» Stored data entries
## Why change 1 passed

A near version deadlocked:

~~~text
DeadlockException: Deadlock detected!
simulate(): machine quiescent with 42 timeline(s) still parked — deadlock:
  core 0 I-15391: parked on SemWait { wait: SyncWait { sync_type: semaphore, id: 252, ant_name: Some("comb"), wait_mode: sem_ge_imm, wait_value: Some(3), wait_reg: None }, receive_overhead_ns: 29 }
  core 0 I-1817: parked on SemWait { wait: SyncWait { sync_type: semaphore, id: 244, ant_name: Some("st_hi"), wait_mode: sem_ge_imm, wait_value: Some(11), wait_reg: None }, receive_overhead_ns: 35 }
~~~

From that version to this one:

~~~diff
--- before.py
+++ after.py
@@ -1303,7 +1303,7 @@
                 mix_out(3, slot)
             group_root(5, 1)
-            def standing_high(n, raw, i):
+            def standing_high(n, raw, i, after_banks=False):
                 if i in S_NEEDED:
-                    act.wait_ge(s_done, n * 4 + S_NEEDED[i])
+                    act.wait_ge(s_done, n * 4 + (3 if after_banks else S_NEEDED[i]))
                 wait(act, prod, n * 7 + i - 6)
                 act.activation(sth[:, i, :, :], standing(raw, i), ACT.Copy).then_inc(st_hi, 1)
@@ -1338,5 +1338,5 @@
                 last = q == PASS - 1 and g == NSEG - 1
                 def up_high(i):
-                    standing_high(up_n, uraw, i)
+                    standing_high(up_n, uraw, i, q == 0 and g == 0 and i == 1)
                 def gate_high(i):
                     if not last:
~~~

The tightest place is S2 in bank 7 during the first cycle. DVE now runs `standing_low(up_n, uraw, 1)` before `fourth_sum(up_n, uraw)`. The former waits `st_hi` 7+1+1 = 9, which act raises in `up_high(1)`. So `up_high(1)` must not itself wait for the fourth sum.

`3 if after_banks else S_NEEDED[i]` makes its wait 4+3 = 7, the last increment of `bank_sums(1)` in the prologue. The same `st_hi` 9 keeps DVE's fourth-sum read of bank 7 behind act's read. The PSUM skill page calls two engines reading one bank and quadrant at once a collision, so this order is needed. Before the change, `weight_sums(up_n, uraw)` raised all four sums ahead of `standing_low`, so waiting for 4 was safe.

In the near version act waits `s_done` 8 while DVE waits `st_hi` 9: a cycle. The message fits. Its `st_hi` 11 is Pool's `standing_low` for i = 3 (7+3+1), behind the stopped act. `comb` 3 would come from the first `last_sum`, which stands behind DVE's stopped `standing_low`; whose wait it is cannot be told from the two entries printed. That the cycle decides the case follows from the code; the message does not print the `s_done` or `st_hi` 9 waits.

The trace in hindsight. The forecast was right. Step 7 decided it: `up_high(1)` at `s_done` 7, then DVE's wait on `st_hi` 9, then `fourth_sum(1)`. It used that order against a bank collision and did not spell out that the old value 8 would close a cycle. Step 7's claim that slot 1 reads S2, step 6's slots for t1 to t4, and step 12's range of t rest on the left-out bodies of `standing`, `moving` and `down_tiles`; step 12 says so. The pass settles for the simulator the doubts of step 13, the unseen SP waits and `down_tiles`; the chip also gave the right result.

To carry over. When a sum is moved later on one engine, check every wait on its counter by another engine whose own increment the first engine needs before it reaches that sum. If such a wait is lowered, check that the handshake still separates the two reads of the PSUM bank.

» Task item
Output the lines above between the one holding "after_banks else S_NEEDED[i]))" and the one holding "The trace in", inclusive, with nothing before or after them.

» Task solution
+                    act.wait_ge(s_done, n * 4 + (3 if after_banks else S_NEEDED[i]))
                 wait(act, prod, n * 7 + i - 6)
                 act.activation(sth[:, i, :, :], standing(raw, i), ACT.Copy).then_inc(st_hi, 1)
@@ -1338,5 +1338,5 @@
                 last = q == PASS - 1 and g == NSEG - 1
                 def up_high(i):
-                    standing_high(up_n, uraw, i)
+                    standing_high(up_n, uraw, i, q == 0 and g == 0 and i == 1)
                 def gate_high(i):
                     if not last:
~~~

The tightest place is S2 in bank 7 during the first cycle. DVE now runs `standing_low(up_n, uraw, 1)` before `fourth_sum(up_n, uraw)`. The former waits `st_hi` 7+1+1 = 9, which act raises in `up_high(1)`. So `up_high(1)` must not itself wait for the fourth sum.

`3 if after_banks else S_NEEDED[i]` makes its wait 4+3 = 7, the last increment of `bank_sums(1)` in the prologue. The same `st_hi` 9 keeps DVE's fourth-sum read of bank 7 behind act's read. The PSUM skill page calls two engines reading one bank and quadrant at once a collision, so this order is needed. Before the change, `weight_sums(up_n, uraw)` raised all four sums ahead of `standing_low`, so waiting for 4 was safe.

In the near version act waits `s_done` 8 while DVE waits `st_hi` 9: a cycle. The message fits. Its `st_hi` 11 is Pool's `standing_low` for i = 3 (7+3+1), behind the stopped act. `comb` 3 would come from the first `last_sum`, which stands behind DVE's stopped `standing_low`; whose wait it is cannot be told from the two entries printed. That the cycle decides the case follows from the code; the message does not print the `s_done` or `st_hi` 9 waits.

The trace in hindsight. The forecast was right. Step 7 decided it: `up_high(1)` at `s_done` 7, then DVE's wait on `st_hi` 9, then `fourth_sum(1)`. It used that order against a bank collision and did not spell out that the old value 8 would close a cycle. Step 7's claim that slot 1 reads S2, step 6's slots for t1 to t4, and step 12's range of t rest on the left-out bodies of `standing`, `moving` and `down_tiles`; step 12 says so. The pass settles for the simulator the doubts of step 13, the unseen SP waits and `down_tiles`; the chip also gave the right result.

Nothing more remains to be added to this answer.